▶ **SOURCE DATA**

========================================

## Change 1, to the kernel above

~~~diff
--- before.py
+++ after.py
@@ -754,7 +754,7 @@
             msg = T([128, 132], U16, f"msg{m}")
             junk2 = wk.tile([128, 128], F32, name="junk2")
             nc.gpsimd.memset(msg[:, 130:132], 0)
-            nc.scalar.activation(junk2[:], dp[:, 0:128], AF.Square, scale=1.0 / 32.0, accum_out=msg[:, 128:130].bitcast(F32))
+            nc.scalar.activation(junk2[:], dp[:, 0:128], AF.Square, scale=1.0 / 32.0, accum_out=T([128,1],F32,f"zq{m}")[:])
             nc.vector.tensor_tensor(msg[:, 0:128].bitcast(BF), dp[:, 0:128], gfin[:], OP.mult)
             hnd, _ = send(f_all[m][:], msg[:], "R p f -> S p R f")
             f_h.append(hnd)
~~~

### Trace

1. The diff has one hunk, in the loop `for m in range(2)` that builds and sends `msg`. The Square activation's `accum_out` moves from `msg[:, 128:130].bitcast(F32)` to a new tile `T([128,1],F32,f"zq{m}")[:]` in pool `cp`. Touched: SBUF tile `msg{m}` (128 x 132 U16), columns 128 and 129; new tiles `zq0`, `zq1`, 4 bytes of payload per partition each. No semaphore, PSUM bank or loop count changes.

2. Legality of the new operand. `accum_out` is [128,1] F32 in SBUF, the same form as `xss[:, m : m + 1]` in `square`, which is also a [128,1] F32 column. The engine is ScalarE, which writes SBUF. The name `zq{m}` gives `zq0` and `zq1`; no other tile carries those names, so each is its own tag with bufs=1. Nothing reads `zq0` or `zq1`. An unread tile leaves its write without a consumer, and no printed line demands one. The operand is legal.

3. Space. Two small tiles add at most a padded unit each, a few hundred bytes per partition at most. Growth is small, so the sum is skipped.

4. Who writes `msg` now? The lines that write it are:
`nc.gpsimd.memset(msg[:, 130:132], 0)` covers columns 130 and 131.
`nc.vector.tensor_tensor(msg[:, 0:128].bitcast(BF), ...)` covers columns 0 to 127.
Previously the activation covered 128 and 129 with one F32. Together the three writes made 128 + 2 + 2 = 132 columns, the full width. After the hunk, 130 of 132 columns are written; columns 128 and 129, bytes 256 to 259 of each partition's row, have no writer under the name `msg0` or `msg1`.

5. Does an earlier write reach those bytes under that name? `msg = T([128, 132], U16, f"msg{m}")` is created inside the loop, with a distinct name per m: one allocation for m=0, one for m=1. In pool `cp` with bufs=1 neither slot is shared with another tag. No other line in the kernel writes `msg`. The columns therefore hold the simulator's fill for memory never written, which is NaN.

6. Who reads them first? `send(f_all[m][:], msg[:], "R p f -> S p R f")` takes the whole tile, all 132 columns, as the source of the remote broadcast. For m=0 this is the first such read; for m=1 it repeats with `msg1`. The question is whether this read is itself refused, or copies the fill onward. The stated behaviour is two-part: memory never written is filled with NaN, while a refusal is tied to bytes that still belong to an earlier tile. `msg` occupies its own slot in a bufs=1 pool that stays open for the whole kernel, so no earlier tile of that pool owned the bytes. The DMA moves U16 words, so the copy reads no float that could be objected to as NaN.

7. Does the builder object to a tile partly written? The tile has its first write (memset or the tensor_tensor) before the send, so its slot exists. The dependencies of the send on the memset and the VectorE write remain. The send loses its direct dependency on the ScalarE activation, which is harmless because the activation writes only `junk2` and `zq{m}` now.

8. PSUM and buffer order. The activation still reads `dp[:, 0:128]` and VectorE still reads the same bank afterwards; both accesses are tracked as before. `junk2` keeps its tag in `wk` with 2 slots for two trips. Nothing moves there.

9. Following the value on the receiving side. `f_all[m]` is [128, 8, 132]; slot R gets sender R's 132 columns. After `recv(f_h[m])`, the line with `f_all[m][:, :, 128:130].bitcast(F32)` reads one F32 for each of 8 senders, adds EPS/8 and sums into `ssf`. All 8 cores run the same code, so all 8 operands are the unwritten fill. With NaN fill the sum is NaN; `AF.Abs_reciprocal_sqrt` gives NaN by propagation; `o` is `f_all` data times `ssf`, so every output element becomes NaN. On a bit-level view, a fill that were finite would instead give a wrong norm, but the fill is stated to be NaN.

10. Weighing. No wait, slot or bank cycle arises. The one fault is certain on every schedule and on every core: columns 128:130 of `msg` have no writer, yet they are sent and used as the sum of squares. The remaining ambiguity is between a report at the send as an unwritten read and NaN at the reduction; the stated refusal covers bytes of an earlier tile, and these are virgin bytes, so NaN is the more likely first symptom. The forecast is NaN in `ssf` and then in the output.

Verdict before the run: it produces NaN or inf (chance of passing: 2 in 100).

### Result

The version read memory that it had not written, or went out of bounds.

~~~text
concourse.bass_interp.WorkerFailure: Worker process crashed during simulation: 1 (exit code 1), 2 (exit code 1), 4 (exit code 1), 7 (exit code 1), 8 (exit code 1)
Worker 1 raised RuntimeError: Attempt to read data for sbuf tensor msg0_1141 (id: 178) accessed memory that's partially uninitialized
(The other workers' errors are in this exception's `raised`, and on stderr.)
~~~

========================================

▶ **WHAT TO PRODUCE**
Return all the lines above exactly as given.

▶ **EXERCISE RESULT**
## Change 1, to the kernel above

~~~diff
--- before.py
+++ after.py
@@ -754,7 +754,7 @@
             msg = T([128, 132], U16, f"msg{m}")
             junk2 = wk.tile([128, 128], F32, name="junk2")
             nc.gpsimd.memset(msg[:, 130:132], 0)
-            nc.scalar.activation(junk2[:], dp[:, 0:128], AF.Square, scale=1.0 / 32.0, accum_out=msg[:, 128:130].bitcast(F32))
+            nc.scalar.activation(junk2[:], dp[:, 0:128], AF.Square, scale=1.0 / 32.0, accum_out=T([128,1],F32,f"zq{m}")[:])
             nc.vector.tensor_tensor(msg[:, 0:128].bitcast(BF), dp[:, 0:128], gfin[:], OP.mult)
             hnd, _ = send(f_all[m][:], msg[:], "R p f -> S p R f")
             f_h.append(hnd)
~~~

### Trace

1. The diff has one hunk, in the loop `for m in range(2)` that builds and sends `msg`. The Square activation's `accum_out` moves from `msg[:, 128:130].bitcast(F32)` to a new tile `T([128,1],F32,f"zq{m}")[:]` in pool `cp`. Touched: SBUF tile `msg{m}` (128 x 132 U16), columns 128 and 129; new tiles `zq0`, `zq1`, 4 bytes of payload per partition each. No semaphore, PSUM bank or loop count changes.

2. Legality of the new operand. `accum_out` is [128,1] F32 in SBUF, the same form as `xss[:, m : m + 1]` in `square`, which is also a [128,1] F32 column. The engine is ScalarE, which writes SBUF. The name `zq{m}` gives `zq0` and `zq1`; no other tile carries those names, so each is its own tag with bufs=1. Nothing reads `zq0` or `zq1`. An unread tile leaves its write without a consumer, and no printed line demands one. The operand is legal.

3. Space. Two small tiles add at most a padded unit each, a few hundred bytes per partition at most. Growth is small, so the sum is skipped.

4. Who writes `msg` now? The lines that write it are:
`nc.gpsimd.memset(msg[:, 130:132], 0)` covers columns 130 and 131.
`nc.vector.tensor_tensor(msg[:, 0:128].bitcast(BF), ...)` covers columns 0 to 127.
Previously the activation covered 128 and 129 with one F32. Together the three writes made 128 + 2 + 2 = 132 columns, the full width. After the hunk, 130 of 132 columns are written; columns 128 and 129, bytes 256 to 259 of each partition's row, have no writer under the name `msg0` or `msg1`.

5. Does an earlier write reach those bytes under that name? `msg = T([128, 132], U16, f"msg{m}")` is created inside the loop, with a distinct name per m: one allocation for m=0, one for m=1. In pool `cp` with bufs=1 neither slot is shared with another tag. No other line in the kernel writes `msg`. The columns therefore hold the simulator's fill for memory never written, which is NaN.

6. Who reads them first? `send(f_all[m][:], msg[:], "R p f -> S p R f")` takes the whole tile, all 132 columns, as the source of the remote broadcast. For m=0 this is the first such read; for m=1 it repeats with `msg1`. The question is whether this read is itself refused, or copies the fill onward. The stated behaviour is two-part: memory never written is filled with NaN, while a refusal is tied to bytes that still belong to an earlier tile. `msg` occupies its own slot in a bufs=1 pool that stays open for the whole kernel, so no earlier tile of that pool owned the bytes. The DMA moves U16 words, so the copy reads no float that could be objected to as NaN.

7. Does the builder object to a tile partly written? The tile has its first write (memset or the tensor_tensor) before the send, so its slot exists. The dependencies of the send on the memset and the VectorE write remain. The send loses its direct dependency on the ScalarE activation, which is harmless because the activation writes only `junk2` and `zq{m}` now.

8. PSUM and buffer order. The activation still reads `dp[:, 0:128]` and VectorE still reads the same bank afterwards; both accesses are tracked as before. `junk2` keeps its tag in `wk` with 2 slots for two trips. Nothing moves there.

9. Following the value on the receiving side. `f_all[m]` is [128, 8, 132]; slot R gets sender R's 132 columns. After `recv(f_h[m])`, the line with `f_all[m][:, :, 128:130].bitcast(F32)` reads one F32 for each of 8 senders, adds EPS/8 and sums into `ssf`. All 8 cores run the same code, so all 8 operands are the unwritten fill. With NaN fill the sum is NaN; `AF.Abs_reciprocal_sqrt` gives NaN by propagation; `o` is `f_all` data times `ssf`, so every output element becomes NaN. On a bit-level view, a fill that were finite would instead give a wrong norm, but the fill is stated to be NaN.

10. Weighing. No wait, slot or bank cycle arises. The one fault is certain on every schedule and on every core: columns 128:130 of `msg` have no writer, yet they are sent and used as the sum of squares. The remaining ambiguity is between a report at the send as an unwritten read and NaN at the reduction; the stated refusal covers bytes of an earlier tile, and these are virgin bytes, so NaN is the more likely first symptom. The forecast is NaN in `ssf` and then in the output.

Verdict before the run: it produces NaN or inf (chance of passing: 2 in 100).

### Result

The version read memory that it had not written, or went out of bounds.

~~~text
concourse.bass_interp.WorkerFailure: Worker process crashed during simulation: 1 (exit code 1), 2 (exit code 1), 4 (exit code 1), 7 (exit code 1), 8 (exit code 1)
Worker 1 raised RuntimeError: Attempt to read data for sbuf tensor msg0_1141 (id: 178) accessed memory that's partially uninitialized
(The other workers' errors are in this exception's `raised`, and on stderr.)
~~~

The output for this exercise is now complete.